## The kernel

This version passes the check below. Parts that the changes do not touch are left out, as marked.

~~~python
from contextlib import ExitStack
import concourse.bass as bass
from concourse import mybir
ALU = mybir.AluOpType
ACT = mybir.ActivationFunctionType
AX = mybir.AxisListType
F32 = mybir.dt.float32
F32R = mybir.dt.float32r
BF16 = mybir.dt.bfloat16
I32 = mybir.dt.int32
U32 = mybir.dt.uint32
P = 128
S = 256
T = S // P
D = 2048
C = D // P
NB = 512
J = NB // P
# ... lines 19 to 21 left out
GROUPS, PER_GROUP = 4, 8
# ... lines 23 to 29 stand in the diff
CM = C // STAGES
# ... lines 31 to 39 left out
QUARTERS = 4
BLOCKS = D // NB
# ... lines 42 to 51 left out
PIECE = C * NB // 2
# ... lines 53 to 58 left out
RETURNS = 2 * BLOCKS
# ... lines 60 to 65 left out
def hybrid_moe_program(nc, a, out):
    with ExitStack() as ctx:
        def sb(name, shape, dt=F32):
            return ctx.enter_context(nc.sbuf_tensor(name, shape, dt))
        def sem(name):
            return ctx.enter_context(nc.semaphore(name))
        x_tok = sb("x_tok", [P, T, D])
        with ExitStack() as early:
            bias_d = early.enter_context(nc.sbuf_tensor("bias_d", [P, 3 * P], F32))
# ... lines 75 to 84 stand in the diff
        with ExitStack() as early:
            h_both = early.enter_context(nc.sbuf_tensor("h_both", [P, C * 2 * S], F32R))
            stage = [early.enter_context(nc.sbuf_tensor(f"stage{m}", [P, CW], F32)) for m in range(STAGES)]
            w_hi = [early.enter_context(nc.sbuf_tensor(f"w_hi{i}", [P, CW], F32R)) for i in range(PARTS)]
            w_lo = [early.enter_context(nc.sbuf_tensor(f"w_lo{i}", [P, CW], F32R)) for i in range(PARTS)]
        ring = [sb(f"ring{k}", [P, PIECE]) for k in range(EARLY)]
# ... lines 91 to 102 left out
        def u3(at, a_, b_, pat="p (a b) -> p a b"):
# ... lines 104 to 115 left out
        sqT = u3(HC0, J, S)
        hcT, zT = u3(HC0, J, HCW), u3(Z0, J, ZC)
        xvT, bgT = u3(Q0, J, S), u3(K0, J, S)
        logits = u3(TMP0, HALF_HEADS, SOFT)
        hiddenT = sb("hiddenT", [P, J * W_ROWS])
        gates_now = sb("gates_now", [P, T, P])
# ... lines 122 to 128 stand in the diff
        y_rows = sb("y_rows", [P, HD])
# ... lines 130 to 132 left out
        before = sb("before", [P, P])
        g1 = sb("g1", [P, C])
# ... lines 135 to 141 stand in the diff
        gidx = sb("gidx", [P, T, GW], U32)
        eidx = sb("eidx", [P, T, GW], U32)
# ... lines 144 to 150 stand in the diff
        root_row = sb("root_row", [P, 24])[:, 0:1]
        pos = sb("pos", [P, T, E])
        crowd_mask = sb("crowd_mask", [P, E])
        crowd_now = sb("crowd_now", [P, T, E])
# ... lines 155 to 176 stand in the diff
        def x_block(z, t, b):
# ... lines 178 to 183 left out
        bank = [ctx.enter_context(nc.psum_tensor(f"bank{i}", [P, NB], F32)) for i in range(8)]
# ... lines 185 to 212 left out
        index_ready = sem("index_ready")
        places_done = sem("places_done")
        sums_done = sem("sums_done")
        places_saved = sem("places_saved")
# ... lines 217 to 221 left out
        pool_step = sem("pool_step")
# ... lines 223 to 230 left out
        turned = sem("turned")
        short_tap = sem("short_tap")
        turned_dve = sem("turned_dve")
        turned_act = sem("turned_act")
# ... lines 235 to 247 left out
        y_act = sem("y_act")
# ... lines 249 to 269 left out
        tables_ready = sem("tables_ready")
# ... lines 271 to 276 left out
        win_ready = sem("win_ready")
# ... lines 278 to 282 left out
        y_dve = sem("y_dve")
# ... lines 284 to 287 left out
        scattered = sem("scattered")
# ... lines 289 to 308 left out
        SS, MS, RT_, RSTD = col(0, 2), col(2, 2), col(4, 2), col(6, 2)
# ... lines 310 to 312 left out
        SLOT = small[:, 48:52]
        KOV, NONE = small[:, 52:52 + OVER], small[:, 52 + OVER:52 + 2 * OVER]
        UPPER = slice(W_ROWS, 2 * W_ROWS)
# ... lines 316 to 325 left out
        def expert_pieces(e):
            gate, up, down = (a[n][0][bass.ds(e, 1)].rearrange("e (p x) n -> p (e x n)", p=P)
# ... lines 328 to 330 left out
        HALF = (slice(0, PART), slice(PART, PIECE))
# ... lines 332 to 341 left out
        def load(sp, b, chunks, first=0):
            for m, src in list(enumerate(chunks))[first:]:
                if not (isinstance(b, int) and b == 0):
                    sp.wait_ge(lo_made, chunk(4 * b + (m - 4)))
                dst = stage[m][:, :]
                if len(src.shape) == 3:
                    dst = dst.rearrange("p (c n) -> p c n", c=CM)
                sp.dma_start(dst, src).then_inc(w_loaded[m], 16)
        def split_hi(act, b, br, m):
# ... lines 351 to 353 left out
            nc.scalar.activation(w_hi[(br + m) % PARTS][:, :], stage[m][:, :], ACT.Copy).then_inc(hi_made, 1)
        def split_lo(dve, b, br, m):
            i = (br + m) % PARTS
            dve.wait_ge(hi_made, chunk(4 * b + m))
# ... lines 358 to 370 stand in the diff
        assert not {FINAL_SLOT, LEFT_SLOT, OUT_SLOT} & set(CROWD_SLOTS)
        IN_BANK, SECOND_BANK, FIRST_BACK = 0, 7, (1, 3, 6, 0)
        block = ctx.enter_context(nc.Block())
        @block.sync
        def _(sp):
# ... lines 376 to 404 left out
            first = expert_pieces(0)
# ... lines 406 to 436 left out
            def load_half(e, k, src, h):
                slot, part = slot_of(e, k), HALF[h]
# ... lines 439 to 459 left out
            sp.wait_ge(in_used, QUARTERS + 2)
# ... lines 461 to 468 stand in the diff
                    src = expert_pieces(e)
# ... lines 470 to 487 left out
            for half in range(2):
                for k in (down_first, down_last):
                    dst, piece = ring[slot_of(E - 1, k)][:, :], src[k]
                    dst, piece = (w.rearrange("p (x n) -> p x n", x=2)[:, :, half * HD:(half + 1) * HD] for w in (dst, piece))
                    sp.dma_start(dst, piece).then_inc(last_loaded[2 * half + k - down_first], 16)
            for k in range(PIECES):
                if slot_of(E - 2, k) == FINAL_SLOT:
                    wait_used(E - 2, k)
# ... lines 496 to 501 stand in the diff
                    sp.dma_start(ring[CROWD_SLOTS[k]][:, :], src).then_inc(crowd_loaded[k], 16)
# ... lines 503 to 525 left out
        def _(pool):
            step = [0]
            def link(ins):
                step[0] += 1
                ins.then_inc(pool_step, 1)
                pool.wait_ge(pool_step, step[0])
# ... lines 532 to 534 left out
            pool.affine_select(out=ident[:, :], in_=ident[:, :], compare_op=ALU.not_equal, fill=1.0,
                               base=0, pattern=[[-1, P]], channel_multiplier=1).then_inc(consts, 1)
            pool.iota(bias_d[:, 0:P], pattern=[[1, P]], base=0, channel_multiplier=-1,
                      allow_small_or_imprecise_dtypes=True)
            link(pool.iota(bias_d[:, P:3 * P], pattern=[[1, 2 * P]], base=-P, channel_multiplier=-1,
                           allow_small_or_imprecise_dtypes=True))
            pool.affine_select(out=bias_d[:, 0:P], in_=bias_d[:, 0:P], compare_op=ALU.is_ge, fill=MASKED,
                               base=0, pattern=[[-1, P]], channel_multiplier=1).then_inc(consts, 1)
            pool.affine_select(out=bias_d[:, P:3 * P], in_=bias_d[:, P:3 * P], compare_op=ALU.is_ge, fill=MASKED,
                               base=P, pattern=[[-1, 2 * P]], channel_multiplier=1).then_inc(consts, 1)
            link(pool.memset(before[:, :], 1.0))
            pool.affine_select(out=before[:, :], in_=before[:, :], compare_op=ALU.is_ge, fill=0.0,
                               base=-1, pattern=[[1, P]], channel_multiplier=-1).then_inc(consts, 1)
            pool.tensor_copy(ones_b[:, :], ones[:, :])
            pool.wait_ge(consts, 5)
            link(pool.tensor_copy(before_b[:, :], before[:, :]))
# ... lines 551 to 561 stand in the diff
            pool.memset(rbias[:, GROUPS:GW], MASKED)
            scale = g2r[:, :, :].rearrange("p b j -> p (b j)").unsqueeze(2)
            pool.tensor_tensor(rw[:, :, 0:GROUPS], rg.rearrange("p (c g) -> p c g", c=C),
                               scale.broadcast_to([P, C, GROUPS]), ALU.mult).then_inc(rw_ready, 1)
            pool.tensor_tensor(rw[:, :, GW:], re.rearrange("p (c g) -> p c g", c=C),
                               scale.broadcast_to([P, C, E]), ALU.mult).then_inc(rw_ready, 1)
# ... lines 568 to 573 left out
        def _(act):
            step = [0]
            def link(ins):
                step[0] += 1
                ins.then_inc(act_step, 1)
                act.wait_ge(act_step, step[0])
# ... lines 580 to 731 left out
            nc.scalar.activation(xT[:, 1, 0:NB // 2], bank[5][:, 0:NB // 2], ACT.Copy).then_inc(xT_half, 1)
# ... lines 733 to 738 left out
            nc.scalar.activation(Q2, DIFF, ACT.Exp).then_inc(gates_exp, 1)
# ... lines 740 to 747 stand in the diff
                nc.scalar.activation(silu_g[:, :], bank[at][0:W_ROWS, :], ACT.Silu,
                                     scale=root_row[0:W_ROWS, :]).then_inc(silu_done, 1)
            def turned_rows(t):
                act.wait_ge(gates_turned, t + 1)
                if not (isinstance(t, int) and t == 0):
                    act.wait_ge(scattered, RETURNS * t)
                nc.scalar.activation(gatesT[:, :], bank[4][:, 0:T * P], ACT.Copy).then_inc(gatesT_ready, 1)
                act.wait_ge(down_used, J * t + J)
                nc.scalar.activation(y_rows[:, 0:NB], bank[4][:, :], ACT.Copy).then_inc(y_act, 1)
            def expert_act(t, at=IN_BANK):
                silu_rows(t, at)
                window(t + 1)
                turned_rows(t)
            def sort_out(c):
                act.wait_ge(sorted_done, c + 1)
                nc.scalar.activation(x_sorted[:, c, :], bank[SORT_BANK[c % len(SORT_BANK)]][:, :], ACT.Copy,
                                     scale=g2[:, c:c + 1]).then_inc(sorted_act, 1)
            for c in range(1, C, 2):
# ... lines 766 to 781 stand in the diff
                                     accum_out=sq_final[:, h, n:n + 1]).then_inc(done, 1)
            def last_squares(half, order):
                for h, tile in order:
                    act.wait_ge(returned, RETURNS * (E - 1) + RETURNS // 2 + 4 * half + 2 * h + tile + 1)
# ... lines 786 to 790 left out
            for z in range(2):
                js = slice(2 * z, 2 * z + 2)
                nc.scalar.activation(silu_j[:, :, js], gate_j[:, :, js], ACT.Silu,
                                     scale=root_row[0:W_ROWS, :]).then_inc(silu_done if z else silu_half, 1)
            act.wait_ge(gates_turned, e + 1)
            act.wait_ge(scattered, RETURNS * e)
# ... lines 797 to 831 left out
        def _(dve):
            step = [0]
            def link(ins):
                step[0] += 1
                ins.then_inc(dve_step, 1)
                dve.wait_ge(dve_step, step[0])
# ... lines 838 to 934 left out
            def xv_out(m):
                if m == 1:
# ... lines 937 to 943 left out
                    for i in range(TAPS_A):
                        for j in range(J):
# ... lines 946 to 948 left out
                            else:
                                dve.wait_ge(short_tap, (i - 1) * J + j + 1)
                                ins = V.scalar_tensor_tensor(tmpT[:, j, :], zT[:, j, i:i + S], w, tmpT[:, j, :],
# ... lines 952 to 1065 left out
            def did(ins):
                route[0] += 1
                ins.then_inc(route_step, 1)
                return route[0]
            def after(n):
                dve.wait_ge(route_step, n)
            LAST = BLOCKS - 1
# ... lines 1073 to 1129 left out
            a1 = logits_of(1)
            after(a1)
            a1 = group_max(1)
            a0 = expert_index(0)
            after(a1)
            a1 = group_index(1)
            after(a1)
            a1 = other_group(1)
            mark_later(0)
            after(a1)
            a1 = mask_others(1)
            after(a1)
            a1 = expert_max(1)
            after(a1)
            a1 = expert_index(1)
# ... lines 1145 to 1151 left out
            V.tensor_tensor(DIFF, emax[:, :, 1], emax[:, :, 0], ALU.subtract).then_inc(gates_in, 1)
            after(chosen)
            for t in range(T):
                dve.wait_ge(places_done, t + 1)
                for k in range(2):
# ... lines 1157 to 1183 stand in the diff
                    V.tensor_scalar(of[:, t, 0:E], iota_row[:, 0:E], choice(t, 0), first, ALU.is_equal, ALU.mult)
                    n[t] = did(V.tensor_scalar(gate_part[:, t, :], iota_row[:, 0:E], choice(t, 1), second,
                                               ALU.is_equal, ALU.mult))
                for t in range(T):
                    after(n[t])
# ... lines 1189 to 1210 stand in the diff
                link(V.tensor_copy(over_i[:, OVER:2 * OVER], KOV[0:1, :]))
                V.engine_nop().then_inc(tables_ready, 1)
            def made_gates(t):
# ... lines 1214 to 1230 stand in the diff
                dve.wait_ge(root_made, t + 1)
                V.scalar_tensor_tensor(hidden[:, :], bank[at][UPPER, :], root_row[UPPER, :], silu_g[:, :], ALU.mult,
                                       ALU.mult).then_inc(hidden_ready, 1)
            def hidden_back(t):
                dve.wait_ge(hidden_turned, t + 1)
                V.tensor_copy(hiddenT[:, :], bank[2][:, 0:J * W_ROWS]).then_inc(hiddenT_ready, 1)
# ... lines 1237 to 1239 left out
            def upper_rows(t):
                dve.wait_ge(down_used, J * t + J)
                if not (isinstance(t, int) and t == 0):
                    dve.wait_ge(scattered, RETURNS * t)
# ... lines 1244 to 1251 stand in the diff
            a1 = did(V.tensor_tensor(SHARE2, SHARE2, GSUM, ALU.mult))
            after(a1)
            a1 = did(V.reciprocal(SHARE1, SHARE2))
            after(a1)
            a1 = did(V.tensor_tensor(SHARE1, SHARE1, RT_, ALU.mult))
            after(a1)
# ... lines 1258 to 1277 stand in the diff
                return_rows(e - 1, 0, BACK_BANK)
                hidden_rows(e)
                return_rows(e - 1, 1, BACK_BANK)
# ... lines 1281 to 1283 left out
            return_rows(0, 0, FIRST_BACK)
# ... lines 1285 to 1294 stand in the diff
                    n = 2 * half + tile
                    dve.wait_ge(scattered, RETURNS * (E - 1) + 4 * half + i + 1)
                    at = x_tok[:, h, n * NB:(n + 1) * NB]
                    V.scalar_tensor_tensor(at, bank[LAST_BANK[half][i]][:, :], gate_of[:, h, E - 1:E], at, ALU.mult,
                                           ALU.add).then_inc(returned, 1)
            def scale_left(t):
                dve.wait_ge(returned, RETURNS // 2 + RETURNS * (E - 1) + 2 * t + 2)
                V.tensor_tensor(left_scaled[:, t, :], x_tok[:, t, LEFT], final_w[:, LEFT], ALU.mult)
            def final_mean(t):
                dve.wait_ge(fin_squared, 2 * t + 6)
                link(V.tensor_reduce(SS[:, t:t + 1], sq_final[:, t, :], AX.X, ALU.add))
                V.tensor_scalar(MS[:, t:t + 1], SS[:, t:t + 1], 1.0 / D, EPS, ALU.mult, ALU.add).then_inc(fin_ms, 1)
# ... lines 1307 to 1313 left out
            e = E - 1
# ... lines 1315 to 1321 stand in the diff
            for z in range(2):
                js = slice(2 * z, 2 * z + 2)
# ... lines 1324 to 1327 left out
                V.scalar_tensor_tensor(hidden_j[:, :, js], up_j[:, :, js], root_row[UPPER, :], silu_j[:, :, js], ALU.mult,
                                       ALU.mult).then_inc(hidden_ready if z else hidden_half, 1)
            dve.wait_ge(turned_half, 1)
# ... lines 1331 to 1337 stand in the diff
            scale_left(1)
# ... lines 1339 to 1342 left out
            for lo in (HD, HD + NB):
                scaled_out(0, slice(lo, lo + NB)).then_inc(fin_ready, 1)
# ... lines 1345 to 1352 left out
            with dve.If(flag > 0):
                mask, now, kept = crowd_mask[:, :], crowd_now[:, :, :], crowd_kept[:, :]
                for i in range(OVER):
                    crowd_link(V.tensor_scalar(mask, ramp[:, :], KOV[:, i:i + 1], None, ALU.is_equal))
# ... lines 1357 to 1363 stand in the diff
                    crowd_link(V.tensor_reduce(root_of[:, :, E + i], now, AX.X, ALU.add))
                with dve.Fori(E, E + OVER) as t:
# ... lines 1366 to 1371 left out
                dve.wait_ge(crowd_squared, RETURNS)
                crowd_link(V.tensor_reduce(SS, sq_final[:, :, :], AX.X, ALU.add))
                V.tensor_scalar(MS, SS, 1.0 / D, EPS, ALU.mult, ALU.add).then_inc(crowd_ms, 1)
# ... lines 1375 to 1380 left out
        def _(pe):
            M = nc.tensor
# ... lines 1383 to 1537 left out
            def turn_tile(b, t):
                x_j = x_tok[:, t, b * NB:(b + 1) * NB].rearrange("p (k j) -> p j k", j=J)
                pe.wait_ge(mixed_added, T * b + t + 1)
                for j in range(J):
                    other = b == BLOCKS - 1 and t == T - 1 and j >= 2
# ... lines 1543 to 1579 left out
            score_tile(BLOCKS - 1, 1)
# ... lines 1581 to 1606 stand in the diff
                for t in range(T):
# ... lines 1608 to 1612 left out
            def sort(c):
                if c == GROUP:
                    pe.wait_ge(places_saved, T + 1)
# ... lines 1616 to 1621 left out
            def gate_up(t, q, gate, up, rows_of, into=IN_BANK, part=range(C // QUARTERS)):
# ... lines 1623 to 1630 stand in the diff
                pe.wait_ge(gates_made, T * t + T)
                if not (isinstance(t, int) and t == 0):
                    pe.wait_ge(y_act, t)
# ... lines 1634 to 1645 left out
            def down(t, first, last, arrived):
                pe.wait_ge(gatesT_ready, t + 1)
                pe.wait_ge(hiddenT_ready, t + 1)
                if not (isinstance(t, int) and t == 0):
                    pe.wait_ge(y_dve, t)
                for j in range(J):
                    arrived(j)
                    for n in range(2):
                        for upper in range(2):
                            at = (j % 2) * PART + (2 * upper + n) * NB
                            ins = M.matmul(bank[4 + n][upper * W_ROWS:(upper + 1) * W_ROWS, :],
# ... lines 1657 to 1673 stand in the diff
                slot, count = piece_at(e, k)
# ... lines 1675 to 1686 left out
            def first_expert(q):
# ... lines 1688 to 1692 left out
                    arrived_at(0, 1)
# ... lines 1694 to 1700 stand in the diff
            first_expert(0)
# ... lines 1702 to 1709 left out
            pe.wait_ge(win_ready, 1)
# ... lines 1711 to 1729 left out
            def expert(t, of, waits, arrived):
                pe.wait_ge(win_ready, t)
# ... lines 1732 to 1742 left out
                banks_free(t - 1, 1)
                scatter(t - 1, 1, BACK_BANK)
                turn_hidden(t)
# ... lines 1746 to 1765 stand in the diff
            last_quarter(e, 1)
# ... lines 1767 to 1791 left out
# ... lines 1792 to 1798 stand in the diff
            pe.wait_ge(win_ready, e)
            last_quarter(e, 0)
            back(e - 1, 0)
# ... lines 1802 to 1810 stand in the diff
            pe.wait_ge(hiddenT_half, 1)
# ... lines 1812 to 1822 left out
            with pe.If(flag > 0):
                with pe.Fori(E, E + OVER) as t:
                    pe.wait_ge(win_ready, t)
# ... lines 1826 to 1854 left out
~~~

------------------------

From the material above, please return each line containing "scattered".

        scattered = sem("scattered")
                    act.wait_ge(scattered, RETURNS * t)
            act.wait_ge(scattered, RETURNS * e)
                    dve.wait_ge(scattered, RETURNS * t)
                    dve.wait_ge(scattered, RETURNS * (E - 1) + 4 * half + i + 1)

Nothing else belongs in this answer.